Pull from the data below each line where the word "extra" occurs, and copy it.

START RECORDS FOR THIS TASK

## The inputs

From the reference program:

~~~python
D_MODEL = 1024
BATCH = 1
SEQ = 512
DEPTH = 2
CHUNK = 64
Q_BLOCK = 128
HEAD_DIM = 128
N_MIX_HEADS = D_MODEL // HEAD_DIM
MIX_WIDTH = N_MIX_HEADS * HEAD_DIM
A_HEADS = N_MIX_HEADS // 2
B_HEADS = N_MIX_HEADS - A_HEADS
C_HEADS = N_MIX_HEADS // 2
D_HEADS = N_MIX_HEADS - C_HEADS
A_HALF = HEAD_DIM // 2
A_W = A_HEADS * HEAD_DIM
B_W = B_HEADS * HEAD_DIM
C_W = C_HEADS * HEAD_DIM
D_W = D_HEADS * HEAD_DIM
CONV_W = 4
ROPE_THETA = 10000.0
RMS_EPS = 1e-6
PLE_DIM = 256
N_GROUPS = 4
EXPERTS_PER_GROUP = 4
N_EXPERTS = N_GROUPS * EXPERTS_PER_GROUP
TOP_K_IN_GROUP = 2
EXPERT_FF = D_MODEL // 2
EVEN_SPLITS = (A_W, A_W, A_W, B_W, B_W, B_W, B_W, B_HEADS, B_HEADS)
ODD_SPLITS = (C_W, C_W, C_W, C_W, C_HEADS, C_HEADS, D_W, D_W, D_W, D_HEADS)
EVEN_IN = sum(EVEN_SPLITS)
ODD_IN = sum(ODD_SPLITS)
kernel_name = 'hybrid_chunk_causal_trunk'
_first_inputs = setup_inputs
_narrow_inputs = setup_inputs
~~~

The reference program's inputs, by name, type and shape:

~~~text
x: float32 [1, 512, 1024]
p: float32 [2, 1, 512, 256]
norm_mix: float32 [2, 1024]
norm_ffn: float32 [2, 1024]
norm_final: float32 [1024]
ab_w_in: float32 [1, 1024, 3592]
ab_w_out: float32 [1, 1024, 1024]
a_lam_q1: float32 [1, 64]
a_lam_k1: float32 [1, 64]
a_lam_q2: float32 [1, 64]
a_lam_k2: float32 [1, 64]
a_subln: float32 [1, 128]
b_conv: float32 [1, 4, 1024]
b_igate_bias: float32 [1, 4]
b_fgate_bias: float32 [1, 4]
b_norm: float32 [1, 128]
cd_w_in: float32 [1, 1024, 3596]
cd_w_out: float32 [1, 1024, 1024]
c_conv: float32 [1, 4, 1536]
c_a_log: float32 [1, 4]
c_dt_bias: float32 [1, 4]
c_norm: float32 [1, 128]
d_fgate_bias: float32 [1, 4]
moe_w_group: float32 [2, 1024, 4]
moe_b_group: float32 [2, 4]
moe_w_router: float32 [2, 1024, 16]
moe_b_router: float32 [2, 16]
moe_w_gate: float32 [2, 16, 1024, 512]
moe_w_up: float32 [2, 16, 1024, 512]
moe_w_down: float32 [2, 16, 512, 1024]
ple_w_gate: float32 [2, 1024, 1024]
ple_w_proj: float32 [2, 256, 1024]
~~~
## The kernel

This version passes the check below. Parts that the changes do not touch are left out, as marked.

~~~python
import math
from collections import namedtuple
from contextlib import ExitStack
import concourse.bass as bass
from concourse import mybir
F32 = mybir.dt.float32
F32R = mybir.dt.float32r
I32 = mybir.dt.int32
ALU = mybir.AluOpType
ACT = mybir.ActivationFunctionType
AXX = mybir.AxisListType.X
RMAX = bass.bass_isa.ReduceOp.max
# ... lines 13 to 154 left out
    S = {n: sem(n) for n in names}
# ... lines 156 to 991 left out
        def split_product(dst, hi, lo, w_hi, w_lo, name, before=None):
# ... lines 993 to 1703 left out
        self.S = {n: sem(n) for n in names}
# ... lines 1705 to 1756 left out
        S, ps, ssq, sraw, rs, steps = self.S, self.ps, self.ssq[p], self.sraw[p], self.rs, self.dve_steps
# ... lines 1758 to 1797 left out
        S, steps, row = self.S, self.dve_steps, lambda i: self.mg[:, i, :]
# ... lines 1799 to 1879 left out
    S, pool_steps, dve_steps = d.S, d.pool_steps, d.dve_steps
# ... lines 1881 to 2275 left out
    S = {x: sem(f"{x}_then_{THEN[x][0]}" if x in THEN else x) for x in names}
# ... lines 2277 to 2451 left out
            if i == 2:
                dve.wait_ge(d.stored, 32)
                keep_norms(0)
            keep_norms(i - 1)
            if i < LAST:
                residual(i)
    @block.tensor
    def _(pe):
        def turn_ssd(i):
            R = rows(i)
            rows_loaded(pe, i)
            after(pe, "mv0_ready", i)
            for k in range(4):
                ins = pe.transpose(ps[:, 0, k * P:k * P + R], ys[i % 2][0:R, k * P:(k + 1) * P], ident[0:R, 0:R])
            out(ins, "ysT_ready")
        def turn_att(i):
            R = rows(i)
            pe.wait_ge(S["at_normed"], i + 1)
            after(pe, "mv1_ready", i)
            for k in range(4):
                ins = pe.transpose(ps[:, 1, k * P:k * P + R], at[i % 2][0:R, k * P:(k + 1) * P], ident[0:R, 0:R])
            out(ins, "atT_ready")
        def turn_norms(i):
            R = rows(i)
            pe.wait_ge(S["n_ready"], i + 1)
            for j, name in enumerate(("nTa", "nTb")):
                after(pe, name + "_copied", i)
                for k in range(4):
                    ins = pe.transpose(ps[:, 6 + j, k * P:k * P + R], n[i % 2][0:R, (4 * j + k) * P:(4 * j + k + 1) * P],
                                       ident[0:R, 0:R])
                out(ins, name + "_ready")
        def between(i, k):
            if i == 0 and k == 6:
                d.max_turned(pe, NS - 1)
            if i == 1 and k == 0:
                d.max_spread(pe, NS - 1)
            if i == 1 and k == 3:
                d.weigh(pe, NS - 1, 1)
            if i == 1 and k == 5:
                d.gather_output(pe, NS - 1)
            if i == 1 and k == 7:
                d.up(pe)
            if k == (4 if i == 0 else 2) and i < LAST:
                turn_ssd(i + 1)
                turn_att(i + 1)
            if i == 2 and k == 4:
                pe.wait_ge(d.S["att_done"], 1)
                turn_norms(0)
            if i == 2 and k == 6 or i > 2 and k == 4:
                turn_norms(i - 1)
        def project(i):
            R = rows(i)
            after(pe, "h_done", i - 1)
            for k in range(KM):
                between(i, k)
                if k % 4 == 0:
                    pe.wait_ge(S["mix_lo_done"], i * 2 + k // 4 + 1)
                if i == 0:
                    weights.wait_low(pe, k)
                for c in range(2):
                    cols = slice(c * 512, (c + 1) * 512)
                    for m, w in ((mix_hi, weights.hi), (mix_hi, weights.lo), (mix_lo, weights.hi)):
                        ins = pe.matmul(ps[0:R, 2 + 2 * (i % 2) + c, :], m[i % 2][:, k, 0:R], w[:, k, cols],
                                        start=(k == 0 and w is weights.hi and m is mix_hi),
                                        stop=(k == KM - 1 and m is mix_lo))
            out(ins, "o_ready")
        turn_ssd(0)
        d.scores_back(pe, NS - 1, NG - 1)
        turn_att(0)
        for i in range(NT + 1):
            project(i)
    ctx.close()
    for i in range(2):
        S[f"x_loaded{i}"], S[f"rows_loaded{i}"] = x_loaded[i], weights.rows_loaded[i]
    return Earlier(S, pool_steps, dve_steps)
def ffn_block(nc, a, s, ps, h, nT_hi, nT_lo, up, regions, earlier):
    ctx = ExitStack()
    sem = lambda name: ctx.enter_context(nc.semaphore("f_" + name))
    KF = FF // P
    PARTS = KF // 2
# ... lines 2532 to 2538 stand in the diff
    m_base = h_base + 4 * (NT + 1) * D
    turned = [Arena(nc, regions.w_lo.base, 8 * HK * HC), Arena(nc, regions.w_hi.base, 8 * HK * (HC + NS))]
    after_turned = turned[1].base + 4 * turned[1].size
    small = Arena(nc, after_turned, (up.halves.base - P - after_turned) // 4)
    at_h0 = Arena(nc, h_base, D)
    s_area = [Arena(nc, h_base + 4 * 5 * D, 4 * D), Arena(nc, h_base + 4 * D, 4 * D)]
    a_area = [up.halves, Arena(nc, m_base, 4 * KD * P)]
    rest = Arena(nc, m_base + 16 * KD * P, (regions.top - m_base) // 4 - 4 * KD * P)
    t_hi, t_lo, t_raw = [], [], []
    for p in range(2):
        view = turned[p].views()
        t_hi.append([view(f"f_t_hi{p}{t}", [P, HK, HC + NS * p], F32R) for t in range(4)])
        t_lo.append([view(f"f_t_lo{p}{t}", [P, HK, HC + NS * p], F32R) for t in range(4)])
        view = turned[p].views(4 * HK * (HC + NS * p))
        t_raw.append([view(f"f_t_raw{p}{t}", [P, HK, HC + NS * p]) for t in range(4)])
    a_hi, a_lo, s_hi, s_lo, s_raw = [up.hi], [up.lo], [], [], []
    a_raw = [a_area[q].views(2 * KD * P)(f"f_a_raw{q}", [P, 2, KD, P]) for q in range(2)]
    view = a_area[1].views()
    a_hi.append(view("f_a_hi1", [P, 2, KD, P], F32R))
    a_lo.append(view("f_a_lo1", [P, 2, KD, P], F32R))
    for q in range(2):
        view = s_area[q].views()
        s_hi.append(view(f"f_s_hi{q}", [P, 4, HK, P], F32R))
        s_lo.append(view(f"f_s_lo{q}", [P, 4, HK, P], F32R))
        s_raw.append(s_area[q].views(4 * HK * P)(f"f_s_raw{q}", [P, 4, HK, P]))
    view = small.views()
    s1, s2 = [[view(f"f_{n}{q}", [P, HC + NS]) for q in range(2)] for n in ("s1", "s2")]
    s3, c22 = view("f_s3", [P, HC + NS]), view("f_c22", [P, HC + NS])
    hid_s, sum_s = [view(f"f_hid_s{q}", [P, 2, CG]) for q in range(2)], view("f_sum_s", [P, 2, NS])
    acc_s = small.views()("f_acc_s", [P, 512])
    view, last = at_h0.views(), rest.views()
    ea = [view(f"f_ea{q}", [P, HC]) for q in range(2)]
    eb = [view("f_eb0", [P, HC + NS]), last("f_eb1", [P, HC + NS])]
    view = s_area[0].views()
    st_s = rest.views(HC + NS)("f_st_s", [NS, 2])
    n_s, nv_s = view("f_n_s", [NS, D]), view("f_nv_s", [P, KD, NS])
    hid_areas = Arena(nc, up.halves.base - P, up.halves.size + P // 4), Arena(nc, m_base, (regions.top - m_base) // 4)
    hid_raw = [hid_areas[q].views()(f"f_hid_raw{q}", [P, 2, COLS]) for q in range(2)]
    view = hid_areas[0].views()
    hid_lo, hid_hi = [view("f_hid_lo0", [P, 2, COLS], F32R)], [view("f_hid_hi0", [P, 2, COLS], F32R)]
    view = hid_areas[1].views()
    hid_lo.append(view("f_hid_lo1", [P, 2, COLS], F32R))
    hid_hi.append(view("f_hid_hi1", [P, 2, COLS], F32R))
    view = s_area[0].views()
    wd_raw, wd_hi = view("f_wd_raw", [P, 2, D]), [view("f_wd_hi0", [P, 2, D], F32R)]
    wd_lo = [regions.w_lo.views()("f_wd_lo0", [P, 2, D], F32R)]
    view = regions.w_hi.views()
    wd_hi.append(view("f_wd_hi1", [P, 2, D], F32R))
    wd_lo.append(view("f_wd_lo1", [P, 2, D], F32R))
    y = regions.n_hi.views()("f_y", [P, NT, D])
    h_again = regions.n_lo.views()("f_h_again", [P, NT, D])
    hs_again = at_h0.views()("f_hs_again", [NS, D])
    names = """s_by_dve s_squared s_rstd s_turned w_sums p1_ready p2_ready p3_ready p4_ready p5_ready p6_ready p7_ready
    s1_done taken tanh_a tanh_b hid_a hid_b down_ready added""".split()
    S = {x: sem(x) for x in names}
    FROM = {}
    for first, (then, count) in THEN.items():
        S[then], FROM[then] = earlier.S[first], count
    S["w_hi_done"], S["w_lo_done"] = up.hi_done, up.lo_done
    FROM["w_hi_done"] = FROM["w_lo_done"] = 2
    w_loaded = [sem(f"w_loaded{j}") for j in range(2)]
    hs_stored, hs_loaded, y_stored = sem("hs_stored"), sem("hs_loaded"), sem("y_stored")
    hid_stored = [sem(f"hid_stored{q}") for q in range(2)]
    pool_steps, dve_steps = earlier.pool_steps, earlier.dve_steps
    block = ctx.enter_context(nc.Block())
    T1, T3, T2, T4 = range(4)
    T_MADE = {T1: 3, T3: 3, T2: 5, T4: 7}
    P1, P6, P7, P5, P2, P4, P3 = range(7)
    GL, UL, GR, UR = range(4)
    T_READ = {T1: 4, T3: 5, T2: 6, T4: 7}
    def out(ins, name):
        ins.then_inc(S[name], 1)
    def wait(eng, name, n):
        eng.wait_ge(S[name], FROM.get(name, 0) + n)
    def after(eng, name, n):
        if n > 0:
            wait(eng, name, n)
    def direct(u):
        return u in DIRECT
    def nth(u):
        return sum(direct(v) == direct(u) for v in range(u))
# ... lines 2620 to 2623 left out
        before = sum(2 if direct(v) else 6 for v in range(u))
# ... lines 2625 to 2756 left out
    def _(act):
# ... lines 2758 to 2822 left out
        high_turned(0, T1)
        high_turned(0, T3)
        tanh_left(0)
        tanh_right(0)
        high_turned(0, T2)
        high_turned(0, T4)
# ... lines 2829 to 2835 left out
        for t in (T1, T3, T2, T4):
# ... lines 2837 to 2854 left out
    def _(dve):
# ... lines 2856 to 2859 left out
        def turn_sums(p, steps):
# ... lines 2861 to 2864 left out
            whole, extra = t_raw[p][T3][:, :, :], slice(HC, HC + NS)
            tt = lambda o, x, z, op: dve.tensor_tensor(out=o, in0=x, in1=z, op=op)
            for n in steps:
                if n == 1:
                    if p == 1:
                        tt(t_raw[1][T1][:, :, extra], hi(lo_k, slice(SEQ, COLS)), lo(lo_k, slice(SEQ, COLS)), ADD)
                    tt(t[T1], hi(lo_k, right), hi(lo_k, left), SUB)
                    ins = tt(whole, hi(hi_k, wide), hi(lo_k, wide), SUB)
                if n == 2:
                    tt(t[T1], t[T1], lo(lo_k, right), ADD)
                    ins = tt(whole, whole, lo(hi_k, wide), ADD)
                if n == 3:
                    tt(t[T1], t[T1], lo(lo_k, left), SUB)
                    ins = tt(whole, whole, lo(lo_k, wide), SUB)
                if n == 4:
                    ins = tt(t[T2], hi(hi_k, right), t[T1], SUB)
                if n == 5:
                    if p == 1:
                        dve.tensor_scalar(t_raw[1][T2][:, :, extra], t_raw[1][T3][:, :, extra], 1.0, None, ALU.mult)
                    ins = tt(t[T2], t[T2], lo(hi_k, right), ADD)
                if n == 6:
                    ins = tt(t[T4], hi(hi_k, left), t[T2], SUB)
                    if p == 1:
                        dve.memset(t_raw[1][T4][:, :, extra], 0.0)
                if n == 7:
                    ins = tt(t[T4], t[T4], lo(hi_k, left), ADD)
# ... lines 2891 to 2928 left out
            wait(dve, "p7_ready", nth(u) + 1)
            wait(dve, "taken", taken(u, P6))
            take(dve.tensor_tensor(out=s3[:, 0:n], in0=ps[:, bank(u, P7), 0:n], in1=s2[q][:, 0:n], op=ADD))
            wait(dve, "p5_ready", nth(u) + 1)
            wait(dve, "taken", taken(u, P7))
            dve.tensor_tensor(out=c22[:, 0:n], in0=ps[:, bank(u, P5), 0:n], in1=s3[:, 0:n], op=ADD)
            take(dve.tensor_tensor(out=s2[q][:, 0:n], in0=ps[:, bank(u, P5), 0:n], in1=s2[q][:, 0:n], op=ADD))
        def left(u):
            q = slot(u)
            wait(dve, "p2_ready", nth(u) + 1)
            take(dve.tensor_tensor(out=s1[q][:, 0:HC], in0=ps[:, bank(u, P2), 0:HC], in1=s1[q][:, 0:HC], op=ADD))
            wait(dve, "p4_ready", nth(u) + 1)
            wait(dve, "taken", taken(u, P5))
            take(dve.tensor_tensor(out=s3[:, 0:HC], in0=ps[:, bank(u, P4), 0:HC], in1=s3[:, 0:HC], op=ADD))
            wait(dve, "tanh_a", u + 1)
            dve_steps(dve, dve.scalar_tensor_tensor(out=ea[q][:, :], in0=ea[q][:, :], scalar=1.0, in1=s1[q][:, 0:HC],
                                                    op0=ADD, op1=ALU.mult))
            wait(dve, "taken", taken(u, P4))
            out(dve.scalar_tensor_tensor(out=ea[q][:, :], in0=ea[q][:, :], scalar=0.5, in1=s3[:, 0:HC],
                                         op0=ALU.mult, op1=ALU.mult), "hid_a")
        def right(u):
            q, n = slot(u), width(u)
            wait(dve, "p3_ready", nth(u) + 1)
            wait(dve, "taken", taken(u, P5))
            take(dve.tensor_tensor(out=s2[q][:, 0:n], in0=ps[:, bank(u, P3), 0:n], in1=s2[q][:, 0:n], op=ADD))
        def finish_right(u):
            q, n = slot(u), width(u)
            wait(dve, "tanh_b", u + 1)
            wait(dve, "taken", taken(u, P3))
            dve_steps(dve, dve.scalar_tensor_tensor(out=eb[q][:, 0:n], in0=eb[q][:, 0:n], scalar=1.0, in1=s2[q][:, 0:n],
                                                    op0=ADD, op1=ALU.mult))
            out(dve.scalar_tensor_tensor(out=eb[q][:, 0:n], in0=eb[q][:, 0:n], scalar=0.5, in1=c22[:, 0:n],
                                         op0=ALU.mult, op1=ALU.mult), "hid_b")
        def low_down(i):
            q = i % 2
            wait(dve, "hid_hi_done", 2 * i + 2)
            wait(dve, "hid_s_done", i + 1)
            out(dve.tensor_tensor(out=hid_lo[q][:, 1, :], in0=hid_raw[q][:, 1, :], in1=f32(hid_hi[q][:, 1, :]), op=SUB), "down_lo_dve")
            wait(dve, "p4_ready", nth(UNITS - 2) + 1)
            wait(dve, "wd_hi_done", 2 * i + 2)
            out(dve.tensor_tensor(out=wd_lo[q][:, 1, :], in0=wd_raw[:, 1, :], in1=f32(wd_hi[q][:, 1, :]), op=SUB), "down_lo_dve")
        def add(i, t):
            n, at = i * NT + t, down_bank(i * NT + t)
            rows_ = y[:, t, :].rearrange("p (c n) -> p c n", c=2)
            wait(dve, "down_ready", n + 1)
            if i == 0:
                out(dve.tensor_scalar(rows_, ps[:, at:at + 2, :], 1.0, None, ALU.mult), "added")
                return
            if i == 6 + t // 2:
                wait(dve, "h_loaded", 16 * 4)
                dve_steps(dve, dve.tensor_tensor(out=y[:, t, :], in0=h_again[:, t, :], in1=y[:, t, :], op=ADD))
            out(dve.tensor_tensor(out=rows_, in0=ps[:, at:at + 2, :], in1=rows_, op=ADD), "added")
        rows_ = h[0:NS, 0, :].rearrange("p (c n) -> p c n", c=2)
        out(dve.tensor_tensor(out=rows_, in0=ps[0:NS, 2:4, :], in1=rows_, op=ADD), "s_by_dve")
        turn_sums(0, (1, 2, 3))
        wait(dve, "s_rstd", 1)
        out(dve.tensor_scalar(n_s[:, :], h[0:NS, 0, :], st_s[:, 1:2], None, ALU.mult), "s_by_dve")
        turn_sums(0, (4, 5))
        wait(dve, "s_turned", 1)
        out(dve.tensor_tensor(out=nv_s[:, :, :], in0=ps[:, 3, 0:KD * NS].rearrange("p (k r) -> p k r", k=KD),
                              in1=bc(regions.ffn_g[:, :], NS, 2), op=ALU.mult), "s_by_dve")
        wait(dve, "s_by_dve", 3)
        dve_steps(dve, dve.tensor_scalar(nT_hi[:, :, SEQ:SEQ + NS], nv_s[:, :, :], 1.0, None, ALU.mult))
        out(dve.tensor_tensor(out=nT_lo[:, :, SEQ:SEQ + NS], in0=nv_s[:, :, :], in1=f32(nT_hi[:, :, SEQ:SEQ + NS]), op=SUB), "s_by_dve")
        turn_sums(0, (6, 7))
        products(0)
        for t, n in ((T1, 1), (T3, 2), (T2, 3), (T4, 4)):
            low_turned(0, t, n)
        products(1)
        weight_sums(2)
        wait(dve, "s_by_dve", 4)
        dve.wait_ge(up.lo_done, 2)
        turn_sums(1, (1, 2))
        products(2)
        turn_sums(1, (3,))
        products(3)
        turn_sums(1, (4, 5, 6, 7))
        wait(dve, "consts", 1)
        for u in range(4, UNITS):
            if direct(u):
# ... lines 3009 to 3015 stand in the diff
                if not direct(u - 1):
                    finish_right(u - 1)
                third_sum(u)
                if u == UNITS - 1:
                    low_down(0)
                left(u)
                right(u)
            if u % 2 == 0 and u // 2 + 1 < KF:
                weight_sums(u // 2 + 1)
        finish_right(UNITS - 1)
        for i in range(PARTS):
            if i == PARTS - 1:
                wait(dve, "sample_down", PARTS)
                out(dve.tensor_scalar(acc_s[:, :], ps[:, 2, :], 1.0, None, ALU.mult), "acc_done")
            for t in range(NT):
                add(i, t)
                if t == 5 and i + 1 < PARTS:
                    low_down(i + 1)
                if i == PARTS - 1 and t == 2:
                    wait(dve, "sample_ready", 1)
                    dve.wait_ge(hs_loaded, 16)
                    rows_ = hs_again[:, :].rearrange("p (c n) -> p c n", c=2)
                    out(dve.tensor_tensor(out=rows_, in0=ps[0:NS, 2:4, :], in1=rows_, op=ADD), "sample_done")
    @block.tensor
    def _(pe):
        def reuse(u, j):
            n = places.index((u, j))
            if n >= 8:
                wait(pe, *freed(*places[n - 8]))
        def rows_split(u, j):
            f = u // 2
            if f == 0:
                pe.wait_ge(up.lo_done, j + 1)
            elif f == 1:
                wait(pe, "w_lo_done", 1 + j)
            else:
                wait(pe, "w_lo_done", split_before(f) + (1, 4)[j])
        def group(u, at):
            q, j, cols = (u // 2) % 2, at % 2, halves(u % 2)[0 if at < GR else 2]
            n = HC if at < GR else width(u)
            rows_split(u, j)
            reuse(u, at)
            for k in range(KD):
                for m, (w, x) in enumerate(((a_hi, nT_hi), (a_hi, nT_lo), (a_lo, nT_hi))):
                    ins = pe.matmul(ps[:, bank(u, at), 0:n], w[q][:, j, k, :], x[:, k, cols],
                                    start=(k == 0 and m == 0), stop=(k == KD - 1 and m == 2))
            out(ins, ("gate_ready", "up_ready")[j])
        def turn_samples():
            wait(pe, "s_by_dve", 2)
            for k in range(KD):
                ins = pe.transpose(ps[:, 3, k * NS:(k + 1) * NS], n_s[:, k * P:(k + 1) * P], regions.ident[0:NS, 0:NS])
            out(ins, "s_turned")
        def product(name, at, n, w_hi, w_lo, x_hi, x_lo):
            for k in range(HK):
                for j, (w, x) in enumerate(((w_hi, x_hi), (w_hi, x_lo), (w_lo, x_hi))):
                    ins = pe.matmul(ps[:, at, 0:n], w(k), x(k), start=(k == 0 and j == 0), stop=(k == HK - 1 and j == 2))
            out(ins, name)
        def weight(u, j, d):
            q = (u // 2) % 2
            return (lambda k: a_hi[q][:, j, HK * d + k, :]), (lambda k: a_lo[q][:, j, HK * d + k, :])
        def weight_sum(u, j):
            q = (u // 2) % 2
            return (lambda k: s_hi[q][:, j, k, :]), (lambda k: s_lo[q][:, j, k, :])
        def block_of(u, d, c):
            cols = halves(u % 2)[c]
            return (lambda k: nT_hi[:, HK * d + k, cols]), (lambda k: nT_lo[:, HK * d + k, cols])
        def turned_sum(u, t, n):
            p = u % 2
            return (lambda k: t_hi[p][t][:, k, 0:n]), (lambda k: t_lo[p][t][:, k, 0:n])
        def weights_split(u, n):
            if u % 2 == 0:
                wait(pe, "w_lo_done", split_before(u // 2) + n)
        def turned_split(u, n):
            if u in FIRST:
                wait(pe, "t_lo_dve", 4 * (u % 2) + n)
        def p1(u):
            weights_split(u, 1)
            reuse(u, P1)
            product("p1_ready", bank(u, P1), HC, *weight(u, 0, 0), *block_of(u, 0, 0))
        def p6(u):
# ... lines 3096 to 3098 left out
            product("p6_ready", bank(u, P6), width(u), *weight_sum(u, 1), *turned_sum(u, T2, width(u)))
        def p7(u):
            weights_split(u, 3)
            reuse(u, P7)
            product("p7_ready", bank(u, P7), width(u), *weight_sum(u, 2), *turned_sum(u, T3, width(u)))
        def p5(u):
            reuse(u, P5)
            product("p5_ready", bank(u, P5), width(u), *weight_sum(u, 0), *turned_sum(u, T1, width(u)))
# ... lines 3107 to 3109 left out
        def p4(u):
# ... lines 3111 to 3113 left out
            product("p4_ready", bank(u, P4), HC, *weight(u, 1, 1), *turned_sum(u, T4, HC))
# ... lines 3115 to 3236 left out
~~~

END RECORDS FOR THIS TASK

*EXERCISE SOLUTION*:
            whole, extra = t_raw[p][T3][:, :, :], slice(HC, HC + NS)
                        tt(t_raw[1][T1][:, :, extra], hi(lo_k, slice(SEQ, COLS)), lo(lo_k, slice(SEQ, COLS)), ADD)
                        dve.tensor_scalar(t_raw[1][T2][:, :, extra], t_raw[1][T3][:, :, extra], 1.0, None, ALU.mult)
                        dve.memset(t_raw[1][T4][:, :, extra], 0.0)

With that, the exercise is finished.